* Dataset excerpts

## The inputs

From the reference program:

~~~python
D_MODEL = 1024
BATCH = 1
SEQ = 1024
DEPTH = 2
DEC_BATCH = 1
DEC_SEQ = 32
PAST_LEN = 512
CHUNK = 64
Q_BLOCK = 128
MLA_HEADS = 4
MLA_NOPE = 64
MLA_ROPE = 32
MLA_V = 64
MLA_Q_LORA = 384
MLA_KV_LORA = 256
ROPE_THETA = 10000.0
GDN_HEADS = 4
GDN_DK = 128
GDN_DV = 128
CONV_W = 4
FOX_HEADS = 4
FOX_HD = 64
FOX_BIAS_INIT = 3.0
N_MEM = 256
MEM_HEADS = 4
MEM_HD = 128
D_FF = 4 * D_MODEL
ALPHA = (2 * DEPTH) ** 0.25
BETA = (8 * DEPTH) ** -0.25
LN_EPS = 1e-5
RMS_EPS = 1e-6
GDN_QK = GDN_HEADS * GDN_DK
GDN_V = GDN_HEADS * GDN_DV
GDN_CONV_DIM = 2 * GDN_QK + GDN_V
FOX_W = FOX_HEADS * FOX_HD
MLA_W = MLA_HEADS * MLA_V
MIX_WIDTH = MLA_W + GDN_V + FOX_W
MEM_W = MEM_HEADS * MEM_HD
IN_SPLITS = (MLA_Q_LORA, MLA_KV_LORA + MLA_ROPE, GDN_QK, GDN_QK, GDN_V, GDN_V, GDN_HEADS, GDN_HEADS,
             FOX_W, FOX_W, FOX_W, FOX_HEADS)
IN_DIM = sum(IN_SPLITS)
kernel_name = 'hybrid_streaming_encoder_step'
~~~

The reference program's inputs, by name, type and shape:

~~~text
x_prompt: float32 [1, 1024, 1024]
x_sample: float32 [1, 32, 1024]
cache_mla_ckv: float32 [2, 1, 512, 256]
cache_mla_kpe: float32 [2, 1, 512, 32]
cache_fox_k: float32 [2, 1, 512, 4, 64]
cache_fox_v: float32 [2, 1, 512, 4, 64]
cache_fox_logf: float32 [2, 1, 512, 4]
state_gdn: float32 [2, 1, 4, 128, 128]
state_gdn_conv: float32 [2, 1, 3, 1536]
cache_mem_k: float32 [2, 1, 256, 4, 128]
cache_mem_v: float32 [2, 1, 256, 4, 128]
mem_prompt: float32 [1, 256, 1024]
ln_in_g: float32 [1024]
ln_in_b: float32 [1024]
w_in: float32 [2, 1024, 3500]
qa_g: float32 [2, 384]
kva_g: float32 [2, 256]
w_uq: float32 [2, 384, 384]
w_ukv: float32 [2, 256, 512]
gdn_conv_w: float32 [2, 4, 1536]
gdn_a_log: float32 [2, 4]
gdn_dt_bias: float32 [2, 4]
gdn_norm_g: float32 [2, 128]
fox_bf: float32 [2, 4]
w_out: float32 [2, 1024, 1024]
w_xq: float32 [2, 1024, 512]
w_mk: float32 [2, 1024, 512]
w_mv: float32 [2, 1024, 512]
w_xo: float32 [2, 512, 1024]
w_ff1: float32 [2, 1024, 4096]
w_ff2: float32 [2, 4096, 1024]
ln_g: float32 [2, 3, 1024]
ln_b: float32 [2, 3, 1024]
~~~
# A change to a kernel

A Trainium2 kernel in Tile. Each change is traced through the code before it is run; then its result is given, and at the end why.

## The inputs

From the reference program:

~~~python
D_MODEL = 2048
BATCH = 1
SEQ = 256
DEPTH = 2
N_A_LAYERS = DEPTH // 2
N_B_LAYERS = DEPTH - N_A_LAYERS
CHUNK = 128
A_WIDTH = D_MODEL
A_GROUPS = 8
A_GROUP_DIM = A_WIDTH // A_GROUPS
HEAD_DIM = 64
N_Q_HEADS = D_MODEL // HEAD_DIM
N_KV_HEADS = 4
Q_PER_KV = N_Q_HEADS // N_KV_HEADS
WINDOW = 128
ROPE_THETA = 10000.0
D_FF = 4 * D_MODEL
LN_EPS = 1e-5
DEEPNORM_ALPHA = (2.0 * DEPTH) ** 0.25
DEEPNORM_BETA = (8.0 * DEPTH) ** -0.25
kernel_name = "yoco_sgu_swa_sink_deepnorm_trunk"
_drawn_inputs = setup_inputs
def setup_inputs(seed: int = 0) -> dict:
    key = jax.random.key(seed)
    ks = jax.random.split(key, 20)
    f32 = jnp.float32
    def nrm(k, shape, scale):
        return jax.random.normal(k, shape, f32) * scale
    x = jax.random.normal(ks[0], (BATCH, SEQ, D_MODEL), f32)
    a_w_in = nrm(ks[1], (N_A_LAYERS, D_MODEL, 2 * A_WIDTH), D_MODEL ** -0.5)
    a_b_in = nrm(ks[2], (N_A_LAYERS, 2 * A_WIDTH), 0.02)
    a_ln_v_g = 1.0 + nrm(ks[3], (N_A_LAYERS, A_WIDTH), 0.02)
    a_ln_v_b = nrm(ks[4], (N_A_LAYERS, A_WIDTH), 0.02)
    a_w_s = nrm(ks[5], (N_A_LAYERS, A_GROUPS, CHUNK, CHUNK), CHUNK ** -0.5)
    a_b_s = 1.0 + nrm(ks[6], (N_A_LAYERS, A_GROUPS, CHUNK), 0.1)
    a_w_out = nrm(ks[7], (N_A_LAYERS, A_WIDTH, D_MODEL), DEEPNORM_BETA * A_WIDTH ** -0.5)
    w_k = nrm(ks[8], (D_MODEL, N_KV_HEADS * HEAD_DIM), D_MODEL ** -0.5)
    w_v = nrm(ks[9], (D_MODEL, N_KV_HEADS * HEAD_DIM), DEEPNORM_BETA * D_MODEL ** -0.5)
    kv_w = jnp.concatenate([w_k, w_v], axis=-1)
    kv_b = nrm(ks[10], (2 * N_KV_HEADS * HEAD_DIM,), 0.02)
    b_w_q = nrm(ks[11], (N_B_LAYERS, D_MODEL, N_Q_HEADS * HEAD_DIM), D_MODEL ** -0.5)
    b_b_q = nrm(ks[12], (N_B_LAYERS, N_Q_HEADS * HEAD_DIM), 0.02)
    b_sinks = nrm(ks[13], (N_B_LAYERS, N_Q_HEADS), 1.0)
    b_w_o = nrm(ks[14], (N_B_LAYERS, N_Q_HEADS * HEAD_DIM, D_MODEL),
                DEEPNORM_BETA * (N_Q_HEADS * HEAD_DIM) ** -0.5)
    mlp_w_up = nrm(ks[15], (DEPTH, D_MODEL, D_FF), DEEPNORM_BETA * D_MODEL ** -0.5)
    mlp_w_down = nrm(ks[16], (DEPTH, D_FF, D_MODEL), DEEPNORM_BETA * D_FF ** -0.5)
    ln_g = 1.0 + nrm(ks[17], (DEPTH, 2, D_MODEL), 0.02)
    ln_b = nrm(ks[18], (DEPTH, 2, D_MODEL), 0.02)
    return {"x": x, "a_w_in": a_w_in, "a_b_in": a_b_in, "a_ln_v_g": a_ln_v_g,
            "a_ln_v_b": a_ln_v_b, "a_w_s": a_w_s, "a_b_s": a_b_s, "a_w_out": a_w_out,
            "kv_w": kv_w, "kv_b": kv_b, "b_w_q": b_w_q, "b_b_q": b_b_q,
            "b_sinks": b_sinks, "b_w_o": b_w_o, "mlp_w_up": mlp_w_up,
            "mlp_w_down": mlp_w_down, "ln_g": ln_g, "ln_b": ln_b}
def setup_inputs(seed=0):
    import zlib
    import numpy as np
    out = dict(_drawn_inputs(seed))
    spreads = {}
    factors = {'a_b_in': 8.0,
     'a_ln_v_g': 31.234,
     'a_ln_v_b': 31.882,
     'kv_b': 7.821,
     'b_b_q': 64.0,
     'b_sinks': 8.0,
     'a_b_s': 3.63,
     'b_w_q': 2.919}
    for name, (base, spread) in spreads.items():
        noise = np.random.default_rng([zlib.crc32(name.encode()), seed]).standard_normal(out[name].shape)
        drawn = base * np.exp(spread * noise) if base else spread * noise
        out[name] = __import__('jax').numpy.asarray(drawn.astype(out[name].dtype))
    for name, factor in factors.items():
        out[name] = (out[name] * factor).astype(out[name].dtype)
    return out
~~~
---
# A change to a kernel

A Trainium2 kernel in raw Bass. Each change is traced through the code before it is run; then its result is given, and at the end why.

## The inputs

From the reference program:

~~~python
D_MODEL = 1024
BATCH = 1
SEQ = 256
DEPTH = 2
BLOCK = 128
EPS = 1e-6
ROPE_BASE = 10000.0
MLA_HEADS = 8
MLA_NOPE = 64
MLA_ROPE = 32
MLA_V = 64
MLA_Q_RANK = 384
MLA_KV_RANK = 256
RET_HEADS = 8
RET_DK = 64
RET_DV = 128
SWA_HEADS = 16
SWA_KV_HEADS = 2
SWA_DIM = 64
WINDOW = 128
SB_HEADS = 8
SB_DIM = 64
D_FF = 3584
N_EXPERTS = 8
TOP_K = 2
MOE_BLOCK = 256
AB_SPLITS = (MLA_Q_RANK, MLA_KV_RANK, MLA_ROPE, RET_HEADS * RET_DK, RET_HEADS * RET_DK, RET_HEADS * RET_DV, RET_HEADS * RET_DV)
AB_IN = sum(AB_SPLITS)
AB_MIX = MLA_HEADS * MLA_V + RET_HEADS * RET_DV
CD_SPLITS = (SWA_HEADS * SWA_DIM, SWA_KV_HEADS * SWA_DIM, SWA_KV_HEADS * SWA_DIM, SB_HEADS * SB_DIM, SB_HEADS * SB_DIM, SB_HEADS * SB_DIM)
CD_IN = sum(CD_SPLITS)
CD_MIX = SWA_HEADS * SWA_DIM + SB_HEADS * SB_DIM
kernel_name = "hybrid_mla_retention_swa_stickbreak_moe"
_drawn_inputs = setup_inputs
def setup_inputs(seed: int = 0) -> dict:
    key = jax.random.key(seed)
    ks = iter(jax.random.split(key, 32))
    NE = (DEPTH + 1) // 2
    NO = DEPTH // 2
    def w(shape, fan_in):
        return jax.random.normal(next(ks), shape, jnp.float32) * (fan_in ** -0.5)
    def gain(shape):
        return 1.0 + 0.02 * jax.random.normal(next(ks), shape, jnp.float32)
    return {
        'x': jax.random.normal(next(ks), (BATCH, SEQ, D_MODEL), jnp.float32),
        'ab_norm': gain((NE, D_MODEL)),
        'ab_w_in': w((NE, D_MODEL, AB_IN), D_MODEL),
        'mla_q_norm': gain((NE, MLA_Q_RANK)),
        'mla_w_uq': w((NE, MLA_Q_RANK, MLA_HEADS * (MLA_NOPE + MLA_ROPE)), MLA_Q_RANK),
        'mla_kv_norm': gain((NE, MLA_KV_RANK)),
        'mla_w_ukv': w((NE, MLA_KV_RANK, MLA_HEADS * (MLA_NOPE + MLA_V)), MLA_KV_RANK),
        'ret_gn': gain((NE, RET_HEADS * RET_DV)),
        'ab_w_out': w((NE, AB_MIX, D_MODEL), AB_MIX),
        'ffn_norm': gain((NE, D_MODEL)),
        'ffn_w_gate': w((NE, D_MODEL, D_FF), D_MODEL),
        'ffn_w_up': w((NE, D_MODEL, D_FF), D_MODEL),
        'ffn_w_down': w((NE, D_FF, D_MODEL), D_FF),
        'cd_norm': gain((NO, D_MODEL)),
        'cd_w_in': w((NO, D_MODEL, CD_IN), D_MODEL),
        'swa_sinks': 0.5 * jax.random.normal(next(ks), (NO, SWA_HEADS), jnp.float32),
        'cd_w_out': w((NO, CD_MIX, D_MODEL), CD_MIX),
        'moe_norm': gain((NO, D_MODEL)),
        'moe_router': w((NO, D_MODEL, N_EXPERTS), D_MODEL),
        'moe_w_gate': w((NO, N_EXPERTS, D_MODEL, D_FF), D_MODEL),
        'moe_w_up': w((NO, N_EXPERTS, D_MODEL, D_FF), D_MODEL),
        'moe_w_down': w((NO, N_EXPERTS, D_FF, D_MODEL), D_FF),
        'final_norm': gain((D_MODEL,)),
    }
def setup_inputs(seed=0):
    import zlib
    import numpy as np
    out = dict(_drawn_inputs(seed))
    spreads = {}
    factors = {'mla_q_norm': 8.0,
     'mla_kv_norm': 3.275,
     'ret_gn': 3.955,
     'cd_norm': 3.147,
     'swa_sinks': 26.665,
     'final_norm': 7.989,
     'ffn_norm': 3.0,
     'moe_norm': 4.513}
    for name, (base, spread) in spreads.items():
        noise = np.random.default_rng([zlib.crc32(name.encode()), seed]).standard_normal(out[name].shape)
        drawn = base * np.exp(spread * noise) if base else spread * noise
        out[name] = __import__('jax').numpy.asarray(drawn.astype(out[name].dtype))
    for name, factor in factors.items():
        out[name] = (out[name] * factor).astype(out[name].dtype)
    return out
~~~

* How to complete this task
Starting with the line with "b_b_q = nrm(ks[12], (N_B_LAYERS, N_Q_HEADS" above and going on through the line with "ln_b = nrm(ks[18], (DEPTH, 2, D_MODEL), 0.02)", transcribe every line exactly, both ends included, and add nothing.

* Response to the exercise
    b_b_q = nrm(ks[12], (N_B_LAYERS, N_Q_HEADS * HEAD_DIM), 0.02)
    b_sinks = nrm(ks[13], (N_B_LAYERS, N_Q_HEADS), 1.0)
    b_w_o = nrm(ks[14], (N_B_LAYERS, N_Q_HEADS * HEAD_DIM, D_MODEL),
                DEEPNORM_BETA * (N_Q_HEADS * HEAD_DIM) ** -0.5)
    mlp_w_up = nrm(ks[15], (DEPTH, D_MODEL, D_FF), DEEPNORM_BETA * D_MODEL ** -0.5)
    mlp_w_down = nrm(ks[16], (DEPTH, D_FF, D_MODEL), DEEPNORM_BETA * D_FF ** -0.5)
    ln_g = 1.0 + nrm(ks[17], (DEPTH, 2, D_MODEL), 0.02)
    ln_b = nrm(ks[18], (DEPTH, 2, D_MODEL), 0.02)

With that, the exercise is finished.